*** Block opens ***

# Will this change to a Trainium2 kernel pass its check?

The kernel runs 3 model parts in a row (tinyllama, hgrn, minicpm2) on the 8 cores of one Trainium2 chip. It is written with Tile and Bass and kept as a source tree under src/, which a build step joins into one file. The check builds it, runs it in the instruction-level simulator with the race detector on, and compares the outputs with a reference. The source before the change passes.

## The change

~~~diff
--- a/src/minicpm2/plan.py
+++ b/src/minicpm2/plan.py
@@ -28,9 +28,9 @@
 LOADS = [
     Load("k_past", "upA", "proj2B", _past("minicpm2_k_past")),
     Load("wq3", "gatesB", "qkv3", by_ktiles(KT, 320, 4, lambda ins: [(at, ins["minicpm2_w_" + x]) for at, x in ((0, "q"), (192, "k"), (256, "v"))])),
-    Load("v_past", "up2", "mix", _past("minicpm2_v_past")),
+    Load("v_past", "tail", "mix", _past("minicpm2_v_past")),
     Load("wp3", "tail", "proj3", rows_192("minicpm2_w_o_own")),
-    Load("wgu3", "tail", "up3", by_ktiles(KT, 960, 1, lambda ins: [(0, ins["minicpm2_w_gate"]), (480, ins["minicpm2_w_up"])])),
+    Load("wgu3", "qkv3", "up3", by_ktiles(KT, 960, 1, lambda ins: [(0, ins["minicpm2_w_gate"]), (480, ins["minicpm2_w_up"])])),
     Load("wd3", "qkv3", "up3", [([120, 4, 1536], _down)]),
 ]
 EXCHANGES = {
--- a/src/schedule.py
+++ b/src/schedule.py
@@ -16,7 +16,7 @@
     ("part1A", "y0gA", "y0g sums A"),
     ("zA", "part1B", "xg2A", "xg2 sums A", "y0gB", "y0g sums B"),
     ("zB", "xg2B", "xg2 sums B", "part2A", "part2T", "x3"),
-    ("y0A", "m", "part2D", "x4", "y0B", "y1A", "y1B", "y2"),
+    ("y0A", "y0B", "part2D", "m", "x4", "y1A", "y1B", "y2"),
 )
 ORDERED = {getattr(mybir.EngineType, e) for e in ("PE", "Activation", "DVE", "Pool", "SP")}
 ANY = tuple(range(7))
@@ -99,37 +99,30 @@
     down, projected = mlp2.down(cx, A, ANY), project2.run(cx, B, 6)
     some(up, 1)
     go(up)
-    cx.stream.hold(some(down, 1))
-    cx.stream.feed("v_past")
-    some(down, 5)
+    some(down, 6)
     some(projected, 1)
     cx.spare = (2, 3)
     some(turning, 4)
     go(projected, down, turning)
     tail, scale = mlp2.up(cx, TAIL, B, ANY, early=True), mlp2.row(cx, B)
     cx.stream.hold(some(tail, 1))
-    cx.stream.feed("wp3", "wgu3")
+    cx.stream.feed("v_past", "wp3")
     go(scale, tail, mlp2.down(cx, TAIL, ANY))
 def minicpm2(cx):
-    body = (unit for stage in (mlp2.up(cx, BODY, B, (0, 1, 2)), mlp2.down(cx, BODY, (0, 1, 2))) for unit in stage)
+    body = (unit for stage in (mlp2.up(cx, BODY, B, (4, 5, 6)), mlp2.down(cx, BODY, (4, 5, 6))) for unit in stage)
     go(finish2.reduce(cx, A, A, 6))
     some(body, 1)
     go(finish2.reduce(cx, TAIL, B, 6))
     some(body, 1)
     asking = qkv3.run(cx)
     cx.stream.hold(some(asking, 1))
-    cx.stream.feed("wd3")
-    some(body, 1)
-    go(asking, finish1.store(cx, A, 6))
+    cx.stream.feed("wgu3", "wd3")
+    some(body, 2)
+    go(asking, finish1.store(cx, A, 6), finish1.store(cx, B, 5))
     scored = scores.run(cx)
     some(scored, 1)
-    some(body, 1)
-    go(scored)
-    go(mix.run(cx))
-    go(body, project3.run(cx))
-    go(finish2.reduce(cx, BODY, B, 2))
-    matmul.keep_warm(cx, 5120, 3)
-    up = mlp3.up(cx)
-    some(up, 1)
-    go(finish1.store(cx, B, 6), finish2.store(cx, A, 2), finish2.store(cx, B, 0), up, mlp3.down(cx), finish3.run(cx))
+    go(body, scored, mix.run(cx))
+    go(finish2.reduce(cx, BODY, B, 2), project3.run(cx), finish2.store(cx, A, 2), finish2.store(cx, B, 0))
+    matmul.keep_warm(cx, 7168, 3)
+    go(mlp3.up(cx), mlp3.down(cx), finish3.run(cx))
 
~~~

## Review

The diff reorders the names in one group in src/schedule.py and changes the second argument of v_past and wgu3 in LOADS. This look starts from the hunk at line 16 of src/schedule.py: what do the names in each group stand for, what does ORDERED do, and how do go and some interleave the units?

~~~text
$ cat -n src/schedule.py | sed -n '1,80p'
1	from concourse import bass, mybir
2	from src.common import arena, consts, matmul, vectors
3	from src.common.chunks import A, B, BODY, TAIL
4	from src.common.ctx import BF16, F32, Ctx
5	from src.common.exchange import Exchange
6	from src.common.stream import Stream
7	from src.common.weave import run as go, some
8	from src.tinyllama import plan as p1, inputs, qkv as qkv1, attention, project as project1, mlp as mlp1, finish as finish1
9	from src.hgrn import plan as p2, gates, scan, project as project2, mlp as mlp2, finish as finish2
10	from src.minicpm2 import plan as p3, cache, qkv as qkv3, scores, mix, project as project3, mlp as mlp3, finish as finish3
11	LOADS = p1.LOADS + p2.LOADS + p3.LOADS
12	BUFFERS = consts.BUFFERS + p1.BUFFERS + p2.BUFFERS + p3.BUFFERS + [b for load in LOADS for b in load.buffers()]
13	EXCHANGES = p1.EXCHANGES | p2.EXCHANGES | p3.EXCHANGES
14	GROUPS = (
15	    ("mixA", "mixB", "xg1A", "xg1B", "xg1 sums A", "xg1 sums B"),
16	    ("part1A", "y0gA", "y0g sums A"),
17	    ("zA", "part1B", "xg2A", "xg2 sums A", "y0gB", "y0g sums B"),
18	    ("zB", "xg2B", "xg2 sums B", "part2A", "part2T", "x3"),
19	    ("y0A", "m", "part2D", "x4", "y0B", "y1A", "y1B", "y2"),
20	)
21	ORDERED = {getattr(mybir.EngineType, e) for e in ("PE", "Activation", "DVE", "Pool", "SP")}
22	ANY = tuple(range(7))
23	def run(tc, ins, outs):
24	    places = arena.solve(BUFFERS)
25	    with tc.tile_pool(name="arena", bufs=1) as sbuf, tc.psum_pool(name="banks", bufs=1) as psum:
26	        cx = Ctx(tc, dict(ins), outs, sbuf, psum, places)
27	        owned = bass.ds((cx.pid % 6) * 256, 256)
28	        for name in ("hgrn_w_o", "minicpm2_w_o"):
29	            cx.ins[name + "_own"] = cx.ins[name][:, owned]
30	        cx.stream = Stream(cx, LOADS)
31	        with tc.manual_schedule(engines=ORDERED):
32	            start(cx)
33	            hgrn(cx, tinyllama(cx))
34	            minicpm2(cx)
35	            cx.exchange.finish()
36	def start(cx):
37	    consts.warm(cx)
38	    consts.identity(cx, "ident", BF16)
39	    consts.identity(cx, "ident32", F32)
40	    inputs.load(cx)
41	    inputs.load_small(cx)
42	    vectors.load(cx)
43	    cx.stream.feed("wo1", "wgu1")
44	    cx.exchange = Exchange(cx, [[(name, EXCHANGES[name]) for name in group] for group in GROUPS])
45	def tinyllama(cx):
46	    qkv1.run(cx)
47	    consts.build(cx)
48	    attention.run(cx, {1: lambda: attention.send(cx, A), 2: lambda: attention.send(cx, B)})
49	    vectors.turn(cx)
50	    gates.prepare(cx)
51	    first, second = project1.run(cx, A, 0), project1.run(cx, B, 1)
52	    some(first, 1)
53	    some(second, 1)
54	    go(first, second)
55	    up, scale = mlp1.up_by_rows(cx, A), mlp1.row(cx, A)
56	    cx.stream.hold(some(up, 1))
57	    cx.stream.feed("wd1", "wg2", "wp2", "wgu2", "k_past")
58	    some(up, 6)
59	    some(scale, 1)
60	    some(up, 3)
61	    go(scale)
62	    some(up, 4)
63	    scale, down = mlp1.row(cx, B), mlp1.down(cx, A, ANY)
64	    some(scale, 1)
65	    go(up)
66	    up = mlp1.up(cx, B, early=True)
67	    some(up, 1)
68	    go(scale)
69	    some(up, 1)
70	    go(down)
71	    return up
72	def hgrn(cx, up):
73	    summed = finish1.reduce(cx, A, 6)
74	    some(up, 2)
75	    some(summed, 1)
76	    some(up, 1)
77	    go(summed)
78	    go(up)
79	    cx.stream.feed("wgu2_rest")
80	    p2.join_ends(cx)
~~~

*** Block closes ***

### ASSIGNMENT:
Print exactly the lines from the one containing "mlp1.up(cx, B, early=True)" through the last line of the records above, both included.

### ANSWER FOR THIS EXERCISE:
66	    up = mlp1.up(cx, B, early=True)
67	    some(up, 1)
68	    go(scale)
69	    some(up, 1)
70	    go(down)
71	    return up
72	def hgrn(cx, up):
73	    summed = finish1.reduce(cx, A, 6)
74	    some(up, 2)
75	    some(summed, 1)
76	    some(up, 1)
77	    go(summed)
78	    go(up)
79	    cx.stream.feed("wgu2_rest")
80	    p2.join_ends(cx)
~~~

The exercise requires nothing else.